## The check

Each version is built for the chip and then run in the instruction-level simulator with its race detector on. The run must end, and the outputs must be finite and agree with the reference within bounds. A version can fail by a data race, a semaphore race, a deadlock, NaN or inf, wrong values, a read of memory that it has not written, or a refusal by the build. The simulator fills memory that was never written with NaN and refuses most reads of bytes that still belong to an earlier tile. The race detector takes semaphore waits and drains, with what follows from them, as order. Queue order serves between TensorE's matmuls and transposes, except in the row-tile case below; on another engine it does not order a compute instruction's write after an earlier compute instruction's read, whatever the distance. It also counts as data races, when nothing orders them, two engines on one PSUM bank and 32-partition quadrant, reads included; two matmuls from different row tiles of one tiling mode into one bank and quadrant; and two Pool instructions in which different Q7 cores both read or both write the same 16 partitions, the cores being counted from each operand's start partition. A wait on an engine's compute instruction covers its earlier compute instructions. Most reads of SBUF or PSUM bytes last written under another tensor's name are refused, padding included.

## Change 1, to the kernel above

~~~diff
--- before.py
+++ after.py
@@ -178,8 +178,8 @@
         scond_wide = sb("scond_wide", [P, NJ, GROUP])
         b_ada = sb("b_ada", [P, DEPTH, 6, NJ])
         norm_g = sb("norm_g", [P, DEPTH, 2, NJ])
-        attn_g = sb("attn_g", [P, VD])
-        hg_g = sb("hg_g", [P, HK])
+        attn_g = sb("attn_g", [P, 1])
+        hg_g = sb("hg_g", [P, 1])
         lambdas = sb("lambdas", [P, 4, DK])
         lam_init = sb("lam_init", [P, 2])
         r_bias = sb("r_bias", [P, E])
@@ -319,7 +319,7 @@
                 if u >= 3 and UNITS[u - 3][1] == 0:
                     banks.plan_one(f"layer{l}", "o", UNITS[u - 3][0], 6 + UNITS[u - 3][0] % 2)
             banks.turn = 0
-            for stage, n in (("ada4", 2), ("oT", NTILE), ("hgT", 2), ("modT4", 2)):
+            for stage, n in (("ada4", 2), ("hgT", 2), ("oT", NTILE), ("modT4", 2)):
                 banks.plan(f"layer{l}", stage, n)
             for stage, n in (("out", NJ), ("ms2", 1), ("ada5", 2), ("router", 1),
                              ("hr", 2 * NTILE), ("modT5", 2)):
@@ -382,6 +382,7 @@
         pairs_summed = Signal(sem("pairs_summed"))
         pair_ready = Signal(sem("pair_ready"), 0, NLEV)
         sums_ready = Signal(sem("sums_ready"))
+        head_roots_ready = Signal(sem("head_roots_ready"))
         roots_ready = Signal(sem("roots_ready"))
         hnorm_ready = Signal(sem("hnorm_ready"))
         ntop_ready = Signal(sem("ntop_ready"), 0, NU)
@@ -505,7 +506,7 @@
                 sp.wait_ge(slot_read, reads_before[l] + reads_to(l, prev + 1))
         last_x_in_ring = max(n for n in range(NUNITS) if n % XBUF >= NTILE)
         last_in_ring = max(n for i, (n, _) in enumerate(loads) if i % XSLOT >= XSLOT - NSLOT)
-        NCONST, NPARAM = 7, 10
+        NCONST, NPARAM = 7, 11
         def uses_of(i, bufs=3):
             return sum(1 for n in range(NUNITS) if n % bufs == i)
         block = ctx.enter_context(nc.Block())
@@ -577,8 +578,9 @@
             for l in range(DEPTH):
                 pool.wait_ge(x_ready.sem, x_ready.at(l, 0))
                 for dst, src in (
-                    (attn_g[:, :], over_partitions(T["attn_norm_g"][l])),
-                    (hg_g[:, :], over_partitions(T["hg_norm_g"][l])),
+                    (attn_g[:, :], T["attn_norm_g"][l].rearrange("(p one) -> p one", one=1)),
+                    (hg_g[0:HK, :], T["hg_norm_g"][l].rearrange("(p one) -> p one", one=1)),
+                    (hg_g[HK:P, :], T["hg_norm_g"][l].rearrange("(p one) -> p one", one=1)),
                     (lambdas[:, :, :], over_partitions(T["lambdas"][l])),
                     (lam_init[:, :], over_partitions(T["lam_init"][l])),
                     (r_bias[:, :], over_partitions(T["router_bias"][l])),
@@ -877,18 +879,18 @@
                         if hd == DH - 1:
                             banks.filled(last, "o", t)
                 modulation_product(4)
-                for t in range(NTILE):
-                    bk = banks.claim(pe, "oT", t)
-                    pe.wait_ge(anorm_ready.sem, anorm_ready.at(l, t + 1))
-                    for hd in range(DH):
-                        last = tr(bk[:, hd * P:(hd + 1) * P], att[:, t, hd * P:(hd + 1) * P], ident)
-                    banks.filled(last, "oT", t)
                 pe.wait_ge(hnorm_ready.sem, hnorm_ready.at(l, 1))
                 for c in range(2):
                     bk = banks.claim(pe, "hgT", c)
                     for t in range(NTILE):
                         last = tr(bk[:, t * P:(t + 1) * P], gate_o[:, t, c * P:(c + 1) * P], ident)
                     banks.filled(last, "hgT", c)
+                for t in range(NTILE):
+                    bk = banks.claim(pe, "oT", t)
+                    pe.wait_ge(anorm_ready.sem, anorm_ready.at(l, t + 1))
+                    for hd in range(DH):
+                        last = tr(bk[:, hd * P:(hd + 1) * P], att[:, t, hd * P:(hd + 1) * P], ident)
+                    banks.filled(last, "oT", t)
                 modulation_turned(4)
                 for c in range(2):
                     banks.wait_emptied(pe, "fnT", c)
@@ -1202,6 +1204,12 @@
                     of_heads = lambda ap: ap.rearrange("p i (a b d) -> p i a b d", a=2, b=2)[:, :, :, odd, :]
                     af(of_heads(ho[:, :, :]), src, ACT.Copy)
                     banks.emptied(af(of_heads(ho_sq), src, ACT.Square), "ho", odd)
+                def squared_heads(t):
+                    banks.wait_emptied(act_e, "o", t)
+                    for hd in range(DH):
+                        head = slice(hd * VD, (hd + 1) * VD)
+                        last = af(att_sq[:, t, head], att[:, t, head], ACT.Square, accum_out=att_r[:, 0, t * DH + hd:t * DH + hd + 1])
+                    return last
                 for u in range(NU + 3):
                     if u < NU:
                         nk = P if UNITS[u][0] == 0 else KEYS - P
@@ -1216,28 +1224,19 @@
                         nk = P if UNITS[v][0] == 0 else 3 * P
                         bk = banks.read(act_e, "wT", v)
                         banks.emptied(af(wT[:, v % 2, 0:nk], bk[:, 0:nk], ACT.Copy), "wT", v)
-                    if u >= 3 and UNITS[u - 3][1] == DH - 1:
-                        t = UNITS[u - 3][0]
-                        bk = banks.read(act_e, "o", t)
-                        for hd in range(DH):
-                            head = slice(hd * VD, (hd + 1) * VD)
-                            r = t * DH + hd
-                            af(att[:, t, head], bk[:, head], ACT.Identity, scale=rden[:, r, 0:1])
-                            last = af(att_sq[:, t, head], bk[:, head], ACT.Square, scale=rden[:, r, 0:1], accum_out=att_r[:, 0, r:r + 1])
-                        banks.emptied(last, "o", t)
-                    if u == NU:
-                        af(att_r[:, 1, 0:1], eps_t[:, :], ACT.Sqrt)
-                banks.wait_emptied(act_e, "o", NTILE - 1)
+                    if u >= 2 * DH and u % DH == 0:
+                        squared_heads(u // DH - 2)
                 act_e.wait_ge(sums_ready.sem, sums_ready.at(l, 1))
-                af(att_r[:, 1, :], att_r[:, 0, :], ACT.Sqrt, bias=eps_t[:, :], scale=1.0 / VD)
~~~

...

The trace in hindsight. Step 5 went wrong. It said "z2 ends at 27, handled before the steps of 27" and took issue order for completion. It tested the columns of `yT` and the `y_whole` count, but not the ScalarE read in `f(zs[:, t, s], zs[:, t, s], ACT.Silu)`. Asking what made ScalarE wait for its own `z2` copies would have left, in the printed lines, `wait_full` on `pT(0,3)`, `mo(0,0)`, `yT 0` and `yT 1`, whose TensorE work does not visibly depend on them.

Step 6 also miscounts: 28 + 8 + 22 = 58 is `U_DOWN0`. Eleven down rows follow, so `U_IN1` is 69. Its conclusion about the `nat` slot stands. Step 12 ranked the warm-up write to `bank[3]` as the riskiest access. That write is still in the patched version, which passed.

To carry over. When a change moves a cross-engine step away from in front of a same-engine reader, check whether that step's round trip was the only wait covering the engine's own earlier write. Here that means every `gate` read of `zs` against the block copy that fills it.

---

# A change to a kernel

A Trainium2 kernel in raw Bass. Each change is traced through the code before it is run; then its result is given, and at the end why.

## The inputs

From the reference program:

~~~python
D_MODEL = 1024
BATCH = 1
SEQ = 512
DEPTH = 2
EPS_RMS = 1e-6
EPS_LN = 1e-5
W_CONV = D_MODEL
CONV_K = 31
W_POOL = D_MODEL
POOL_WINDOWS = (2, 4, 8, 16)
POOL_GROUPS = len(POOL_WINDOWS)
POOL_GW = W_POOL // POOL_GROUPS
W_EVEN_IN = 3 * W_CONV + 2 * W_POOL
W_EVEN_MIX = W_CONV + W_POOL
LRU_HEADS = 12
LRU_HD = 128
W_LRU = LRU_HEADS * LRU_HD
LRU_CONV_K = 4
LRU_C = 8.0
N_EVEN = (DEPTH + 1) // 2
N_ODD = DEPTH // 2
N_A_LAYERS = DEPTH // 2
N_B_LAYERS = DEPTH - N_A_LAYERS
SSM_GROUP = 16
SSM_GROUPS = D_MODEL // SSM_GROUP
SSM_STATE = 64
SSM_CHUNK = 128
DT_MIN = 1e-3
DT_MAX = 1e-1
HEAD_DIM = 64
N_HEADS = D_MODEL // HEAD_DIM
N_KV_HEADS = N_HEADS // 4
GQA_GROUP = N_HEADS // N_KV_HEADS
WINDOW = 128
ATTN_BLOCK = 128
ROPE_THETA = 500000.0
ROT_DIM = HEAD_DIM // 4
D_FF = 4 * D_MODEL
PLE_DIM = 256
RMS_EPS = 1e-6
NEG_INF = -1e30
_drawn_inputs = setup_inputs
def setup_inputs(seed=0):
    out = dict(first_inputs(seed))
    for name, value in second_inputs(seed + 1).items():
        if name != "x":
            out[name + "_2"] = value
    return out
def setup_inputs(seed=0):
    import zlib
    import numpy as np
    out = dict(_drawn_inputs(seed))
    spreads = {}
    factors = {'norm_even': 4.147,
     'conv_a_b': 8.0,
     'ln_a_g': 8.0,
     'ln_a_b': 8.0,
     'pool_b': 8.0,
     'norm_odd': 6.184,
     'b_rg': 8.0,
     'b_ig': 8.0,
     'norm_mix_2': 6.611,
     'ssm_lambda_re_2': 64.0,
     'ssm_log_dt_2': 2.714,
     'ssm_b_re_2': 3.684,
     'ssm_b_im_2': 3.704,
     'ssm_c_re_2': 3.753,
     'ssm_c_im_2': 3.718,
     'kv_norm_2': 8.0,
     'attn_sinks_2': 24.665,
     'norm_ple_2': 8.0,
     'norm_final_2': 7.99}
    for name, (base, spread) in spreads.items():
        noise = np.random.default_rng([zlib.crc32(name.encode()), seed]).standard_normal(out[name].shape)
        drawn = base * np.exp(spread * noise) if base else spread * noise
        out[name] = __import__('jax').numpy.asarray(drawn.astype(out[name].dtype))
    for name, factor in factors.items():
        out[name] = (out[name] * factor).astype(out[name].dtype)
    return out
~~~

[TASK GOAL]
Which lines in the data above hold the string "dict"? Return each of them.

[ANSWER TO THE EXERCISE]
    out = dict(first_inputs(seed))
    out = dict(_drawn_inputs(seed))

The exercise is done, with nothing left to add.